Stored records
◆ ◆ ◆ ◆

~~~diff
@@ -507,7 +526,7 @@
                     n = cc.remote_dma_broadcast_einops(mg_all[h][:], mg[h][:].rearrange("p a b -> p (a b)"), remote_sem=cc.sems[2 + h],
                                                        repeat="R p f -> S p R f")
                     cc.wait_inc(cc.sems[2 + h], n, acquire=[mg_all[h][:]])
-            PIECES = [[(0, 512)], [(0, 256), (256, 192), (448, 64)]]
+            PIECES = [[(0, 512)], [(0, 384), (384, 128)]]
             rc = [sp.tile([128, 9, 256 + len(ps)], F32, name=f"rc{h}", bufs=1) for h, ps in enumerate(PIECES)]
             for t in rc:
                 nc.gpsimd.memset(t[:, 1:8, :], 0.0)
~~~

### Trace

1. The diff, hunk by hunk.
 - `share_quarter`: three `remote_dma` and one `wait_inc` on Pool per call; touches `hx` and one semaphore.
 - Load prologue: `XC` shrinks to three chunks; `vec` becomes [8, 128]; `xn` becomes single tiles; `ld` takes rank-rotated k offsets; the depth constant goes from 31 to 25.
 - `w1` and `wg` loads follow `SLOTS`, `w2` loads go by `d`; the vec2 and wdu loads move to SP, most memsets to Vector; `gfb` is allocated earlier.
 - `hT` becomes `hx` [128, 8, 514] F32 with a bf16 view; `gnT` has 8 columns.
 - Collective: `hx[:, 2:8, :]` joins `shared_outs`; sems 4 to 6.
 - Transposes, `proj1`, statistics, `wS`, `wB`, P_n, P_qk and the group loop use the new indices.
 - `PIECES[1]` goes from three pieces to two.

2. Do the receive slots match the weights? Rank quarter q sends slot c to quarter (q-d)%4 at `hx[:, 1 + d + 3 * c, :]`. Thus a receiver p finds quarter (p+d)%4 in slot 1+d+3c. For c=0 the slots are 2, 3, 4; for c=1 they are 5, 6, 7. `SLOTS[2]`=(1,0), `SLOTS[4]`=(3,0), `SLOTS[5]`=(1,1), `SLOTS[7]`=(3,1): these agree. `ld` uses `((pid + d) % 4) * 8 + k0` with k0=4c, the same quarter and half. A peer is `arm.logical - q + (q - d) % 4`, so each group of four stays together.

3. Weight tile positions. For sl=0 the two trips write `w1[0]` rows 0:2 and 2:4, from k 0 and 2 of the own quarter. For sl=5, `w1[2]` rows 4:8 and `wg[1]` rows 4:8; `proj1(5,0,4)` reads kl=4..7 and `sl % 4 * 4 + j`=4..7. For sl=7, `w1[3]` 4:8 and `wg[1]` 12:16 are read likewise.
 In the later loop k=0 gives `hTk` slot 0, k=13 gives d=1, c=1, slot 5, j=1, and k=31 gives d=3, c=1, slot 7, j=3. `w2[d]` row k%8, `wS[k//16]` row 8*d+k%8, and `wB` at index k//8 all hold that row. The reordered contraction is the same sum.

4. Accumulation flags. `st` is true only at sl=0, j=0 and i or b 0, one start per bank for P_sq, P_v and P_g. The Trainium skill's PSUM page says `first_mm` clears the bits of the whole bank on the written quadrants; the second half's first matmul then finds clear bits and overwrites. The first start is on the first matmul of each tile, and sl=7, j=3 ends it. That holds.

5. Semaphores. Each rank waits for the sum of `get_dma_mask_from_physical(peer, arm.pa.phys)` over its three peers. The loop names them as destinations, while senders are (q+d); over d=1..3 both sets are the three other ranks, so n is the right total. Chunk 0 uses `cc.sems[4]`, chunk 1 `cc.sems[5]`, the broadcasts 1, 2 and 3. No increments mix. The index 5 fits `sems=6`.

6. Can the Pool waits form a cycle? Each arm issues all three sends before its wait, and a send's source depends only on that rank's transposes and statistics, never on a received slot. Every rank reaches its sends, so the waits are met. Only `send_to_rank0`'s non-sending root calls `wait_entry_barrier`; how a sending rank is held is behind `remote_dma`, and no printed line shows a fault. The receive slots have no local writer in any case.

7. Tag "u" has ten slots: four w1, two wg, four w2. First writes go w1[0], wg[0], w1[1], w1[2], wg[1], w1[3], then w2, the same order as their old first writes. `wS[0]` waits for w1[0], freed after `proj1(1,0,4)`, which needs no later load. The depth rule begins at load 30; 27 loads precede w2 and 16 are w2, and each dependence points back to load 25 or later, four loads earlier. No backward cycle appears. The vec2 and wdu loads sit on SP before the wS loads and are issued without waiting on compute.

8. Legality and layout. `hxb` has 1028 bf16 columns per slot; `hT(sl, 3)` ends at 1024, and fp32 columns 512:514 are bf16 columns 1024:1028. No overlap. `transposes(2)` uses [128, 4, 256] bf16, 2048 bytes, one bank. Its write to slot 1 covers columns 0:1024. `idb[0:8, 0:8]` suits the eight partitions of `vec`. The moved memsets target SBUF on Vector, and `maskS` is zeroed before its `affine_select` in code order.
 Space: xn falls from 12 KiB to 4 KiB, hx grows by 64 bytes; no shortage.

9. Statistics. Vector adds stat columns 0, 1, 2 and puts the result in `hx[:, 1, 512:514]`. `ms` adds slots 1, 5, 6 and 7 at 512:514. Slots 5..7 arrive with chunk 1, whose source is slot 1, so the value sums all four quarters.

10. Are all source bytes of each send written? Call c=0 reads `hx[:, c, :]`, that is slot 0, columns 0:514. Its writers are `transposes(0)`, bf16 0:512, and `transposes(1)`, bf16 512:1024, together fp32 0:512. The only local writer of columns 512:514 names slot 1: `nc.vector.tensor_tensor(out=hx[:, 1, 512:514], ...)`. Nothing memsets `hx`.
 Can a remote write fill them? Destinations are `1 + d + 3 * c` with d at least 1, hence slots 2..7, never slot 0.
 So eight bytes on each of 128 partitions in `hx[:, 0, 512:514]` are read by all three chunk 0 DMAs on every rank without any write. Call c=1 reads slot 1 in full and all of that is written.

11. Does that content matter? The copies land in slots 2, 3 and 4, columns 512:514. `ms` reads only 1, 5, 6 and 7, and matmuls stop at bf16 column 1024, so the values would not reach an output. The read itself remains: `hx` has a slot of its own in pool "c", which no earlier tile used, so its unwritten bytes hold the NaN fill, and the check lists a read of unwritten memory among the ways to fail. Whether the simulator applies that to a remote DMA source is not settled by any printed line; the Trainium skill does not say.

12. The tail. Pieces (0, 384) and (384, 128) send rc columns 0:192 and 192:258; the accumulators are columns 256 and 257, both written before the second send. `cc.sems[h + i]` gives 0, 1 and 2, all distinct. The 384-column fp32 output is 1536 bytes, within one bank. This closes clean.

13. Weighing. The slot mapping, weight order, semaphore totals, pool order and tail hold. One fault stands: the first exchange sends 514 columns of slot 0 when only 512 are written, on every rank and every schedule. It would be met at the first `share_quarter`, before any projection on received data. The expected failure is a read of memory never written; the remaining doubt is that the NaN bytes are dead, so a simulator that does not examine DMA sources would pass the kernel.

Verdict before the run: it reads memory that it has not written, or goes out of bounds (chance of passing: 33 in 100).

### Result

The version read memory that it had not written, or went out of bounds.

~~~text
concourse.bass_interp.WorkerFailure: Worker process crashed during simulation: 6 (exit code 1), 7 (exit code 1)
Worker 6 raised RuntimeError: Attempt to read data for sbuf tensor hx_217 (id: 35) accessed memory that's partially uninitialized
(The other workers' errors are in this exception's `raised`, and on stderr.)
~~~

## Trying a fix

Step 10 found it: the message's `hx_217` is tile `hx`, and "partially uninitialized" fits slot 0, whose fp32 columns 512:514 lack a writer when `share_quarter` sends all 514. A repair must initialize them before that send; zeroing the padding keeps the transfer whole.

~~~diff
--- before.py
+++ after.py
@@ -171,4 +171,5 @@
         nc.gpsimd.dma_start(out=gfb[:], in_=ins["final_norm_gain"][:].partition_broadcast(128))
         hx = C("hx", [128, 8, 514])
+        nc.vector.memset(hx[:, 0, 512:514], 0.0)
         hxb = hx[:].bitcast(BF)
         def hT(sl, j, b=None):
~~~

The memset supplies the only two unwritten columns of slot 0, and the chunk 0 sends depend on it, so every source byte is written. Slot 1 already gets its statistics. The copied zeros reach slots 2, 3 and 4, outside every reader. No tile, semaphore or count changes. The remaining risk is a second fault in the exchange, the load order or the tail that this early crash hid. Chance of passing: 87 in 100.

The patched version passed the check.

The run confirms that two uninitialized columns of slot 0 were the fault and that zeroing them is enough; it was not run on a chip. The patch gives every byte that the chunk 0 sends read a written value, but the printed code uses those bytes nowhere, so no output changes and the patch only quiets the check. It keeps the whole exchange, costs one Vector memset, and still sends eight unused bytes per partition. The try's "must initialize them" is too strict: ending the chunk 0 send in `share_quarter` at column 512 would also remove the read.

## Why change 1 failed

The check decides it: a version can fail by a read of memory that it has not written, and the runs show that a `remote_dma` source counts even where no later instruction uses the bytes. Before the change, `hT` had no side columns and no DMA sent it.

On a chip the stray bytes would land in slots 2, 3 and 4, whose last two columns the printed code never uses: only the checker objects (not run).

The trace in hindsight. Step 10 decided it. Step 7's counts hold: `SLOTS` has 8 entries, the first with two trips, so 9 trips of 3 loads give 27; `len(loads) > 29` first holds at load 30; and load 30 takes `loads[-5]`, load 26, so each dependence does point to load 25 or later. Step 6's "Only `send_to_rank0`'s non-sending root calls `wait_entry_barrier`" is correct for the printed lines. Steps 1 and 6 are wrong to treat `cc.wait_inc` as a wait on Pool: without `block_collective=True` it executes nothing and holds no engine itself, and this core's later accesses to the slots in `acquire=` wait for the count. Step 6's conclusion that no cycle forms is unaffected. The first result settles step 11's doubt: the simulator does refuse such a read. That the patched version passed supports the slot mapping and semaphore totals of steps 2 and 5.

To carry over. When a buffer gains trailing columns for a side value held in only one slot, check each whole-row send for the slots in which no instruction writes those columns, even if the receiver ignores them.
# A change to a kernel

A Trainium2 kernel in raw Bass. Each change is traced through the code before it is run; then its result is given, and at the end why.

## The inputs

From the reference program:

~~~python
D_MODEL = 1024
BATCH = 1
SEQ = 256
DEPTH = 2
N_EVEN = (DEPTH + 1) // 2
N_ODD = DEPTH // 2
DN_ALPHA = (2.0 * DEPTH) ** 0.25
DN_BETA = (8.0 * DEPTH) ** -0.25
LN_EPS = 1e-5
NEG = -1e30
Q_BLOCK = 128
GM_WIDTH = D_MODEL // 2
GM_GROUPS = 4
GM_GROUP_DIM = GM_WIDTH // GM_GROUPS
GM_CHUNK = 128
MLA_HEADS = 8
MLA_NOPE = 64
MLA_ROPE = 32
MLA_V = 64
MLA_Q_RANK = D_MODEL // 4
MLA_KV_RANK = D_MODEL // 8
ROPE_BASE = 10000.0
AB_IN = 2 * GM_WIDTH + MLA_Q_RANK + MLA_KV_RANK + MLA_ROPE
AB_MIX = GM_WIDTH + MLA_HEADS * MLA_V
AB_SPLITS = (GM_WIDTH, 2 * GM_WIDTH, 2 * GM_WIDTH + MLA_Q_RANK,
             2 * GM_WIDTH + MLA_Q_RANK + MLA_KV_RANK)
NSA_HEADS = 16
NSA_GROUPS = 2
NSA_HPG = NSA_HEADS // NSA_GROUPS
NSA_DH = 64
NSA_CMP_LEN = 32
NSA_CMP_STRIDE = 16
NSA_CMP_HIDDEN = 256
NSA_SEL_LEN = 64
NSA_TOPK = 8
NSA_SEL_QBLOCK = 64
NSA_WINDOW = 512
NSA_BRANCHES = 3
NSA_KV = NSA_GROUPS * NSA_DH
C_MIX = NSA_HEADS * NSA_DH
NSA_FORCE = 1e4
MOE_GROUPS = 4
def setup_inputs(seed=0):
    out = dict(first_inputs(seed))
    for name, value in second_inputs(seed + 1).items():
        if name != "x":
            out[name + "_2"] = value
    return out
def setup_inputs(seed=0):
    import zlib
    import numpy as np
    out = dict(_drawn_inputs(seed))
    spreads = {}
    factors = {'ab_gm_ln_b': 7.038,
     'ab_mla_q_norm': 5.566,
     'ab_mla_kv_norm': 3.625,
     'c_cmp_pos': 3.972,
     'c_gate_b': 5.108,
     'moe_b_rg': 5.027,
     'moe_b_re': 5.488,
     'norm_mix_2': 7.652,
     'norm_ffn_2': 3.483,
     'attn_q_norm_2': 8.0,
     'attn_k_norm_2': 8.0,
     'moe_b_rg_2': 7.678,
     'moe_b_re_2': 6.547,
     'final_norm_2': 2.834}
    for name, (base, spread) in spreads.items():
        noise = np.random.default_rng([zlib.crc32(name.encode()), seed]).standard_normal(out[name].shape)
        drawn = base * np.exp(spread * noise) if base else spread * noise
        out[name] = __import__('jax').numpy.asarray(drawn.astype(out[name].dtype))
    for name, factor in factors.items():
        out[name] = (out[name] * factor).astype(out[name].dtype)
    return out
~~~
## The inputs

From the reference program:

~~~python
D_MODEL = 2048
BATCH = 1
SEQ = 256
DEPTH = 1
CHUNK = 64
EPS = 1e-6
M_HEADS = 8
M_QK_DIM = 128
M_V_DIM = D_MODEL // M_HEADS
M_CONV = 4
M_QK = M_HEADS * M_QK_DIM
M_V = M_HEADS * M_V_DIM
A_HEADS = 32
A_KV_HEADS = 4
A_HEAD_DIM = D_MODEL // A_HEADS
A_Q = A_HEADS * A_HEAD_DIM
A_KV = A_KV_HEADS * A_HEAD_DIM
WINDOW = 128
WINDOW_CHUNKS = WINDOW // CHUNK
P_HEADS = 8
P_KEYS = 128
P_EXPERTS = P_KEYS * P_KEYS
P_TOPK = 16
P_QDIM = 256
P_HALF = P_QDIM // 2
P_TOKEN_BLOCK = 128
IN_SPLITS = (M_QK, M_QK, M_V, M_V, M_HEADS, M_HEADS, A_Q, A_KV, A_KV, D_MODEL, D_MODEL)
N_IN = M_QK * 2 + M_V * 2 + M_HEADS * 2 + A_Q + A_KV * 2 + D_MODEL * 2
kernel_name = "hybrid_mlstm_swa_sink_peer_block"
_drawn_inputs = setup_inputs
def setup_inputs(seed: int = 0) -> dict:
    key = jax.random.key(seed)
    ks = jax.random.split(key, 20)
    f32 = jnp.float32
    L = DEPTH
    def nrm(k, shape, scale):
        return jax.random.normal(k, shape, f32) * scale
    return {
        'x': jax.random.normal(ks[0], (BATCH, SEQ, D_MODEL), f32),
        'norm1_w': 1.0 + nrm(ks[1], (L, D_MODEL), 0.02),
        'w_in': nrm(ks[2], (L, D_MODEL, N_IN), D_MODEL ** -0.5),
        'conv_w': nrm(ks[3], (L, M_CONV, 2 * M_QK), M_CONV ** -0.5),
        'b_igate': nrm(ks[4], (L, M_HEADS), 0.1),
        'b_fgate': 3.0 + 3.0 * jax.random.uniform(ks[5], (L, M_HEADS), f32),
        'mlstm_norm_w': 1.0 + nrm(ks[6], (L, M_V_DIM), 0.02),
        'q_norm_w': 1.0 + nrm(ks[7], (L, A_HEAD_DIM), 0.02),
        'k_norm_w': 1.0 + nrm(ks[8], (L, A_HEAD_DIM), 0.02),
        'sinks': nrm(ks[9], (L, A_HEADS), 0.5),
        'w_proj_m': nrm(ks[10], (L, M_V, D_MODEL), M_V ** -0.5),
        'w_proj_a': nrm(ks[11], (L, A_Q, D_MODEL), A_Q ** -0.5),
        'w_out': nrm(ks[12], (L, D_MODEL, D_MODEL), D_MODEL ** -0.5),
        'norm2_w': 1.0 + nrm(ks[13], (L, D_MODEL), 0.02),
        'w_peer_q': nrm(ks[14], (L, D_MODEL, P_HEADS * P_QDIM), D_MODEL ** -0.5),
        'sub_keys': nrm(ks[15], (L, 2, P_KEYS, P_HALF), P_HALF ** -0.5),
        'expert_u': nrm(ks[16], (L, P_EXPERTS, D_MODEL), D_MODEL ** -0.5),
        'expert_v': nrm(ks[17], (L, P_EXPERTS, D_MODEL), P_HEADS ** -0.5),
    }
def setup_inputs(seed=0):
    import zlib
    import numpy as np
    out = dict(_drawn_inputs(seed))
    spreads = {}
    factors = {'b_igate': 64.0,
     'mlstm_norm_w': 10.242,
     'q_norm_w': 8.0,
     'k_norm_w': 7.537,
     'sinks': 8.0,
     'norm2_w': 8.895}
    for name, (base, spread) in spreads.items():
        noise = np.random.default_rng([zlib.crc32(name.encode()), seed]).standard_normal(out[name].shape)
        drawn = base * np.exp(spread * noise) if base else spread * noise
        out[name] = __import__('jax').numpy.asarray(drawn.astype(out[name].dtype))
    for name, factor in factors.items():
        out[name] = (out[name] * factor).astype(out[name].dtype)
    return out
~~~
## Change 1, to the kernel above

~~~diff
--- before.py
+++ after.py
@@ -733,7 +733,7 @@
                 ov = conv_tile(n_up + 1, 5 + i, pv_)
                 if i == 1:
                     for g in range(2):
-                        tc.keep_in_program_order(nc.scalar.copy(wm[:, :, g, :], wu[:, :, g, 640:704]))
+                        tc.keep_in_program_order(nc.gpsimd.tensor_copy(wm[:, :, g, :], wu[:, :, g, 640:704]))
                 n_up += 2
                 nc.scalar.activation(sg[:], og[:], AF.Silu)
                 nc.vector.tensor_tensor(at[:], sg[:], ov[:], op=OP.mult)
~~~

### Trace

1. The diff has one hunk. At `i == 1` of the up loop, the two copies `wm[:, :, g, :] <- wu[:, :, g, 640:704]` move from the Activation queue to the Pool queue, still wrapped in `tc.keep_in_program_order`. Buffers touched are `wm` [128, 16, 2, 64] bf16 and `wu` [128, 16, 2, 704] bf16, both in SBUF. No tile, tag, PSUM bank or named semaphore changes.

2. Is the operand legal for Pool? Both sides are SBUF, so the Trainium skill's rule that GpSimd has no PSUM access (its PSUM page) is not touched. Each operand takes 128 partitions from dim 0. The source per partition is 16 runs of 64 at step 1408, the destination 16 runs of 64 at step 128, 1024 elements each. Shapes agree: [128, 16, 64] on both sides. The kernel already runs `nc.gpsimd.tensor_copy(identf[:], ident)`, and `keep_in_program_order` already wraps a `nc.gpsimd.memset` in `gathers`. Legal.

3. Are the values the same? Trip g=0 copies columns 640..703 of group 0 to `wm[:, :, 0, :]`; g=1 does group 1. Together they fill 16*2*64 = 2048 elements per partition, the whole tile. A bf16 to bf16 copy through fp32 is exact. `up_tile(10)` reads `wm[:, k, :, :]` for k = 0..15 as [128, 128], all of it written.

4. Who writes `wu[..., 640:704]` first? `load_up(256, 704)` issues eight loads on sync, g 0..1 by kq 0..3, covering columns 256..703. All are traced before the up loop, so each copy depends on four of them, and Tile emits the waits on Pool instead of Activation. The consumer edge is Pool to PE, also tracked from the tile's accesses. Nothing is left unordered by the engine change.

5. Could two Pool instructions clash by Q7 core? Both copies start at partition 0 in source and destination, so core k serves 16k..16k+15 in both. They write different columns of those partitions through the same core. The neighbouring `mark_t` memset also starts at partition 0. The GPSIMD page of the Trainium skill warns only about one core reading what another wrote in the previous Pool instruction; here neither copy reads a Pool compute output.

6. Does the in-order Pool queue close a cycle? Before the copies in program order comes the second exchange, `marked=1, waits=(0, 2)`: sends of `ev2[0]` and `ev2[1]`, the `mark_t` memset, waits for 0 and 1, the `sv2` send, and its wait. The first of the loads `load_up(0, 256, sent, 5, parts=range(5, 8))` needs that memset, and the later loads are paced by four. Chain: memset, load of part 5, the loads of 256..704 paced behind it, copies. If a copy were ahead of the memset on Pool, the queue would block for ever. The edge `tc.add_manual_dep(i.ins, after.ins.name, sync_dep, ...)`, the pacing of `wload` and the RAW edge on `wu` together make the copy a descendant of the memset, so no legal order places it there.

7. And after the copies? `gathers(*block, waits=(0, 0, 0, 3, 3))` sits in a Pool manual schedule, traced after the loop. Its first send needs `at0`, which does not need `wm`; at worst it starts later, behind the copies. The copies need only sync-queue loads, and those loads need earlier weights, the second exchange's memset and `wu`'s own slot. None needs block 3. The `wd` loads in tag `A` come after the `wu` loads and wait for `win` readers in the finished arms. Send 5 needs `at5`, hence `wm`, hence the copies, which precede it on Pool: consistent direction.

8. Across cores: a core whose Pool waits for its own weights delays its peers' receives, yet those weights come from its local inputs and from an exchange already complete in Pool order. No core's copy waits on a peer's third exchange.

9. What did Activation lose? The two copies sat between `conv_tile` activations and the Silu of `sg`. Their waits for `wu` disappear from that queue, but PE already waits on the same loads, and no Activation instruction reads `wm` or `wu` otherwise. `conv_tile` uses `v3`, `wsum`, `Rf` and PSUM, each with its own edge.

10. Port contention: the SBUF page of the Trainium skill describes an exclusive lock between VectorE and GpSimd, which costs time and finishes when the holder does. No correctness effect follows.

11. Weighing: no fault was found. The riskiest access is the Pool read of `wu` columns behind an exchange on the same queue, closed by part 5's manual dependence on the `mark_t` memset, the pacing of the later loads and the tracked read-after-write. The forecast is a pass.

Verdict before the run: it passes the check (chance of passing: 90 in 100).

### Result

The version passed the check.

◆ ◆ ◆ ◆

Produce only the lines from the line containing "Worker 6 raised" through the line containing "(The other workers'", inclusive of both, exactly as they stand in the entries above.

Worker 6 raised RuntimeError: Attempt to read data for sbuf tensor hx_217 (id: 35) accessed memory that's partially uninitialized
(The other workers' errors are in this exception's `raised`, and on stderr.)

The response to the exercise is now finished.